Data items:
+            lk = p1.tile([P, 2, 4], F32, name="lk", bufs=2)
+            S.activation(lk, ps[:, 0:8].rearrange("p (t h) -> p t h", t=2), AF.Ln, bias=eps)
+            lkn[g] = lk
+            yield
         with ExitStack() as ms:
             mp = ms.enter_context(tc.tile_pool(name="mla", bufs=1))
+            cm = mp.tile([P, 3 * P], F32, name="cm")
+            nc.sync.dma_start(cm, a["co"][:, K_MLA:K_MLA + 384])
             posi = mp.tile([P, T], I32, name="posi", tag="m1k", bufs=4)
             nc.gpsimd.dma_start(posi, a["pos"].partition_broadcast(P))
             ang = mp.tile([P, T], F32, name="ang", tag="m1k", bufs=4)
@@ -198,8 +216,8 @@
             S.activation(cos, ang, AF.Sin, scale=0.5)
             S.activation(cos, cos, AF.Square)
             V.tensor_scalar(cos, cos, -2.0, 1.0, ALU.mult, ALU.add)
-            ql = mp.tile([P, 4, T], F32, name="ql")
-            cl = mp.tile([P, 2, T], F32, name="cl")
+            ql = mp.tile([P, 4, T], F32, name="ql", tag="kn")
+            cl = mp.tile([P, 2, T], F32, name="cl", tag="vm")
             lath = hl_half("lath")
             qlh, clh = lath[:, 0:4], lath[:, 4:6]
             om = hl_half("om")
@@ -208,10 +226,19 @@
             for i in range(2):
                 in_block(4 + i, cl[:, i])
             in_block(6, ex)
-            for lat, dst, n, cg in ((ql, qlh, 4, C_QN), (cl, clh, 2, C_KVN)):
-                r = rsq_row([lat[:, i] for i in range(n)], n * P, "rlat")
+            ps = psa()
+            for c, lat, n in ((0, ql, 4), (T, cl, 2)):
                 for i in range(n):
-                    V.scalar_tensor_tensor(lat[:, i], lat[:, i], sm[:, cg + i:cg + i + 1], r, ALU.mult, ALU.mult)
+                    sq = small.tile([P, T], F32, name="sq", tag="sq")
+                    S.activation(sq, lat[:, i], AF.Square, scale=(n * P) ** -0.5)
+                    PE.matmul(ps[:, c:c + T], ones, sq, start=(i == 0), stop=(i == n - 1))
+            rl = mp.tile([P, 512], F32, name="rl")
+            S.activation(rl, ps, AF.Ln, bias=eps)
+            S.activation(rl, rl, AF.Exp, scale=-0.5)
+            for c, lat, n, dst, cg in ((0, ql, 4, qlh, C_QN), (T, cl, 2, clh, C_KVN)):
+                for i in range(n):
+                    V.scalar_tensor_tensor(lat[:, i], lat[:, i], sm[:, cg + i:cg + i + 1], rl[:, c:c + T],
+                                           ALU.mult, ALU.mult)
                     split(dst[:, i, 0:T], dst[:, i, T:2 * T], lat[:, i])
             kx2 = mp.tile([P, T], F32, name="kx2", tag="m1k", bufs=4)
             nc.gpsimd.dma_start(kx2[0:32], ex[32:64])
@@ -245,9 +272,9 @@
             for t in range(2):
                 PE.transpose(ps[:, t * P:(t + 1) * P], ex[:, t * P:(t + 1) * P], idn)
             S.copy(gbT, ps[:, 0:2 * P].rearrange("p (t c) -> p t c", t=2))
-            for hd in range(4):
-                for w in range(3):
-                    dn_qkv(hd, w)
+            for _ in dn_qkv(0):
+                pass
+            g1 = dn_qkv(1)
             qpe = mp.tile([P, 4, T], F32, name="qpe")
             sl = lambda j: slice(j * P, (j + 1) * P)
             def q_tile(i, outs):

==

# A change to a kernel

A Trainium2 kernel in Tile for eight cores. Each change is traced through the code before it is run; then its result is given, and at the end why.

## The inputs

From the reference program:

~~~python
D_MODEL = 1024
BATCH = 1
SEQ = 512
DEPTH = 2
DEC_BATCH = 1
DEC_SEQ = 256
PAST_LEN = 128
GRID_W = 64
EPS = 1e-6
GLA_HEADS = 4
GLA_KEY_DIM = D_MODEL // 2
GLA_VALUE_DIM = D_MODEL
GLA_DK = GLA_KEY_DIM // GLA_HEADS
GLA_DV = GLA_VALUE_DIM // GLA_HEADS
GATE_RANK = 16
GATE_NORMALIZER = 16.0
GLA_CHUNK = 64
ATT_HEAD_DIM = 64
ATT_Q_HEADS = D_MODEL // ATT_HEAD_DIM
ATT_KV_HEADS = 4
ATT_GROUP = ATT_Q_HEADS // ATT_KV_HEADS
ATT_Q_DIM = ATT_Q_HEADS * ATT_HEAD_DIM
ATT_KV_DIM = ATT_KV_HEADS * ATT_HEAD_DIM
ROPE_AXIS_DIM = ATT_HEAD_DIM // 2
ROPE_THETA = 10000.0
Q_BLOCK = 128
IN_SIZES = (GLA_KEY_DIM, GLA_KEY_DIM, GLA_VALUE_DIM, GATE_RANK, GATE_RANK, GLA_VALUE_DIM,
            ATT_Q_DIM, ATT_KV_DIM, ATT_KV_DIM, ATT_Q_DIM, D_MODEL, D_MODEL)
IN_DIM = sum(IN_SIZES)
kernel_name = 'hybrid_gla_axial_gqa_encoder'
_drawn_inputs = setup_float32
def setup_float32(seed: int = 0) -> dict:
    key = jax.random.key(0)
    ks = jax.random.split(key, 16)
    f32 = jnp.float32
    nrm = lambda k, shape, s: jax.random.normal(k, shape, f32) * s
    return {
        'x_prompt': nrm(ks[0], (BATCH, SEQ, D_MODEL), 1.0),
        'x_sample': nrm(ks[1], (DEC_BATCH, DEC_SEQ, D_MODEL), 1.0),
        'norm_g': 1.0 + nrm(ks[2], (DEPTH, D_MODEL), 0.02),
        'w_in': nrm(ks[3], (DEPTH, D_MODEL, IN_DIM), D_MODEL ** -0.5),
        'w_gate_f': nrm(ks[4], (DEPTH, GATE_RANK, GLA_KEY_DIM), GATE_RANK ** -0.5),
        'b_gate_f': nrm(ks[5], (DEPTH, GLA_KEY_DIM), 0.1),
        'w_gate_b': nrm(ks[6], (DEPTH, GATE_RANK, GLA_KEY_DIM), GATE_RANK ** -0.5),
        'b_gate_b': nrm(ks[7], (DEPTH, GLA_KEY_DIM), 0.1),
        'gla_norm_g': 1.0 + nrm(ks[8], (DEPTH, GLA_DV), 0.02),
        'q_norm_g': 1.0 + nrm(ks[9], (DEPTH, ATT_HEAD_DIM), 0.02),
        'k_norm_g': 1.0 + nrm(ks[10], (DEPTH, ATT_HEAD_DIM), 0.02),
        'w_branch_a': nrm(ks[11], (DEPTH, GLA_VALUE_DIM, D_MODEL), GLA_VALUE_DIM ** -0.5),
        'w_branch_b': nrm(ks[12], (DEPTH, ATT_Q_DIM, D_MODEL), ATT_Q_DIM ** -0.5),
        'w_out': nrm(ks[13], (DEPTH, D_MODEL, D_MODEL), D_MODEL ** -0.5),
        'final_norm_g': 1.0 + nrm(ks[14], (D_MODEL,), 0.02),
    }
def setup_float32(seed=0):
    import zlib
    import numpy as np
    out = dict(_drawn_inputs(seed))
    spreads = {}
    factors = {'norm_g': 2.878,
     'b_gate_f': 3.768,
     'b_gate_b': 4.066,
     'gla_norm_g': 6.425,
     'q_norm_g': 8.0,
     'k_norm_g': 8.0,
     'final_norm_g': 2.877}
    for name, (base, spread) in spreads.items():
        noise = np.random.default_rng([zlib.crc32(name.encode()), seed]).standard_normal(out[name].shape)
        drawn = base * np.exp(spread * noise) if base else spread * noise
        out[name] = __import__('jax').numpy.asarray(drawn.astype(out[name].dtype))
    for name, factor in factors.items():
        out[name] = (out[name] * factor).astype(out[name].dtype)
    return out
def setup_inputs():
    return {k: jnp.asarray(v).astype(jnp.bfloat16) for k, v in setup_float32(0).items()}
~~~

==

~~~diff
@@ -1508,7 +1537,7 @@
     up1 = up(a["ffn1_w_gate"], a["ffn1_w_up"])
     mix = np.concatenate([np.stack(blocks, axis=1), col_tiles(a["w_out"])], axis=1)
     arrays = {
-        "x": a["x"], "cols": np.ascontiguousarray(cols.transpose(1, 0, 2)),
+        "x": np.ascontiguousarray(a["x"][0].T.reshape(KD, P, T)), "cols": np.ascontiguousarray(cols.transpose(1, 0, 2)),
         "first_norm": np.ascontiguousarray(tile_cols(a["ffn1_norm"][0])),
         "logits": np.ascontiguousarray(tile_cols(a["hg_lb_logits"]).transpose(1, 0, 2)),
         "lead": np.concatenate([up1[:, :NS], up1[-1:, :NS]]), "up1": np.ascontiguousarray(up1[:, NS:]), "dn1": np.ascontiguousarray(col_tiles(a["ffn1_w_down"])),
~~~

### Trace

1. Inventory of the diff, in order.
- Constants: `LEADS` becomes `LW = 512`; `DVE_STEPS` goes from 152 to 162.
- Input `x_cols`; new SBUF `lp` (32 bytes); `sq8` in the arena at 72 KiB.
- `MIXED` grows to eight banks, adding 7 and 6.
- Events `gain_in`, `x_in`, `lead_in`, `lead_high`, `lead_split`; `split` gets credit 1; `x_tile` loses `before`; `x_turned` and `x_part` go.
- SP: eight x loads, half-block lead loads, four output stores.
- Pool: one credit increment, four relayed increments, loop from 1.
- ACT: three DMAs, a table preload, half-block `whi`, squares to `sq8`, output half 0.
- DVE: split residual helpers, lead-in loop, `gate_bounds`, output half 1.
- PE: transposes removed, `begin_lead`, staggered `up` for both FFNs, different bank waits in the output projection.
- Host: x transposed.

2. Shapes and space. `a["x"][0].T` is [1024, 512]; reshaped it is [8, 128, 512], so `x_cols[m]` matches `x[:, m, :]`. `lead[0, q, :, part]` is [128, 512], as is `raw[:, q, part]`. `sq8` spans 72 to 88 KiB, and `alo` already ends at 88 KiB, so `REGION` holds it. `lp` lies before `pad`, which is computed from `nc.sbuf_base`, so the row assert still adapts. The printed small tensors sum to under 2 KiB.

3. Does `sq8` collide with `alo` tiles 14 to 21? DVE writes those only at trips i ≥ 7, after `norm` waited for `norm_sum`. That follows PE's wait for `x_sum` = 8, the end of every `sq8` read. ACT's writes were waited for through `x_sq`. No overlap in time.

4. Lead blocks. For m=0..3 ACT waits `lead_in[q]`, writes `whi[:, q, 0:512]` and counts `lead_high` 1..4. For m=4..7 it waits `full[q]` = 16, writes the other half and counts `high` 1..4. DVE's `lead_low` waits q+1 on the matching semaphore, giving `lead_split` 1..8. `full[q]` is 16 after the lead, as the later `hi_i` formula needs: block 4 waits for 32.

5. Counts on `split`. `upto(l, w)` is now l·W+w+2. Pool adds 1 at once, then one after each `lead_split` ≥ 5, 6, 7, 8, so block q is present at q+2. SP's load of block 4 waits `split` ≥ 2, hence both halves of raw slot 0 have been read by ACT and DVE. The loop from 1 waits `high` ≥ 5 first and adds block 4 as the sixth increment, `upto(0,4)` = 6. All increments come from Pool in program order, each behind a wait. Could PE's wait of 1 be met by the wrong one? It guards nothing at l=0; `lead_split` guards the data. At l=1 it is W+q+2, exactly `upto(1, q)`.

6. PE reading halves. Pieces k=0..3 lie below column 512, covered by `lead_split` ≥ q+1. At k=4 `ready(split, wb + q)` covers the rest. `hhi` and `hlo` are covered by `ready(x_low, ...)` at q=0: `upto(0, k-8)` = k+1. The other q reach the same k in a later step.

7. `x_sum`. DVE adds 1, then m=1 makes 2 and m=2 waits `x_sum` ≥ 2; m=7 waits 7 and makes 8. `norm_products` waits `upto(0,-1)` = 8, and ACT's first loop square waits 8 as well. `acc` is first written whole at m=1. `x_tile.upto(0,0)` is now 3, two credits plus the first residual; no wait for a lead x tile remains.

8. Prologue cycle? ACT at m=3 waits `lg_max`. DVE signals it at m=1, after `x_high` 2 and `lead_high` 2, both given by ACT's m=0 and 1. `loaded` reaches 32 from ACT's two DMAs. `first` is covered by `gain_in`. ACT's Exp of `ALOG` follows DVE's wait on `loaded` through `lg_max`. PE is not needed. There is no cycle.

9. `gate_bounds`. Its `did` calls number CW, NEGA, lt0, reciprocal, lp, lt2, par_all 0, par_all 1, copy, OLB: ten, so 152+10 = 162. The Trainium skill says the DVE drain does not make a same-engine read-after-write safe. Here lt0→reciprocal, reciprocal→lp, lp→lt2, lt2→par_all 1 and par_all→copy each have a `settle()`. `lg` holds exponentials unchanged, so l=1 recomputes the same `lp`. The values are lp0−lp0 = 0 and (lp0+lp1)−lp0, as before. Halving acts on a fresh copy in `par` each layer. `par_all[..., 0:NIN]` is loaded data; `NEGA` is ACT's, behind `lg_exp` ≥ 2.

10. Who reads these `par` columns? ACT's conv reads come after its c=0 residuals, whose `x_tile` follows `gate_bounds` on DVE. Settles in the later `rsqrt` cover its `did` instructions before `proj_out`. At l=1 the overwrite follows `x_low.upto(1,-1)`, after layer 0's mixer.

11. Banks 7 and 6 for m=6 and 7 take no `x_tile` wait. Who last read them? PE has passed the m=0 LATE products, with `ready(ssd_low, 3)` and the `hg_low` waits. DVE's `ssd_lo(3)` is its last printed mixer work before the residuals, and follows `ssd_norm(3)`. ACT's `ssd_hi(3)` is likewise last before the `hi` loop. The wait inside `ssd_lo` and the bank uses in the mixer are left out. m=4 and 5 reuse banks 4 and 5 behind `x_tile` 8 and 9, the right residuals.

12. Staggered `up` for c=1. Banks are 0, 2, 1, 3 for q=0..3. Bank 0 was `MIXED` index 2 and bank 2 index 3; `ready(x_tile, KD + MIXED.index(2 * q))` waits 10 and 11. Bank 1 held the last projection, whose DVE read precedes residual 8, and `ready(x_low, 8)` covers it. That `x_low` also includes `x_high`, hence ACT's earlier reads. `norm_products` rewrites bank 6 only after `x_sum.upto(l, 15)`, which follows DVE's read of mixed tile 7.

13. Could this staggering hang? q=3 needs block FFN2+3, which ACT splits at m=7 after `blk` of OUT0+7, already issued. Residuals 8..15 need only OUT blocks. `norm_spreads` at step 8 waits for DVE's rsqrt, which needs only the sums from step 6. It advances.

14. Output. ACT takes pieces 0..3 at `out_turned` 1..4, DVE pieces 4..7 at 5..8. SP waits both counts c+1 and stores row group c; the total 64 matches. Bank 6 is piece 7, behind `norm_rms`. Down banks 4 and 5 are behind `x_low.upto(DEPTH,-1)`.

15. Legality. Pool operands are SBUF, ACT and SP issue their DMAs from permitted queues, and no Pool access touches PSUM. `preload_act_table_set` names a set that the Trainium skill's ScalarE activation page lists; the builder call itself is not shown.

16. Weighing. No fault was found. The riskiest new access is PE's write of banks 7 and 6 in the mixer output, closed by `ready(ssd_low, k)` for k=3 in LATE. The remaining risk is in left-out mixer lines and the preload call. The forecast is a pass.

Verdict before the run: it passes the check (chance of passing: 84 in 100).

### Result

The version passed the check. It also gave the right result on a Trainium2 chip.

- [Task prompt]: For each line above that holds the string "printed", provide a copy of that line.

- [Written reply]:
2. Shapes and space. `a["x"][0].T` is [1024, 512]; reshaped it is [8, 128, 512], so `x_cols[m]` matches `x[:, m, :]`. `lead[0, q, :, part]` is [128, 512], as is `raw[:, q, part]`. `sq8` spans 72 to 88 KiB, and `alo` already ends at 88 KiB, so `REGION` holds it. `lp` lies before `pad`, which is computed from `nc.sbuf_base`, so the row assert still adapts. The printed small tensors sum to under 2 KiB.
11. Banks 7 and 6 for m=6 and 7 take no `x_tile` wait. Who last read them? PE has passed the m=0 LATE products, with `ready(ssd_low, 3)` and the `hg_low` waits. DVE's `ssd_lo(3)` is its last printed mixer work before the residuals, and follows `ssd_norm(3)`. ACT's `ssd_hi(3)` is likewise last before the `hi` loop. The wait inside `ssd_lo` and the bank uses in the mixer are left out. m=4 and 5 reuse banks 4 and 5 behind `x_tile` 8 and 9, the right residuals.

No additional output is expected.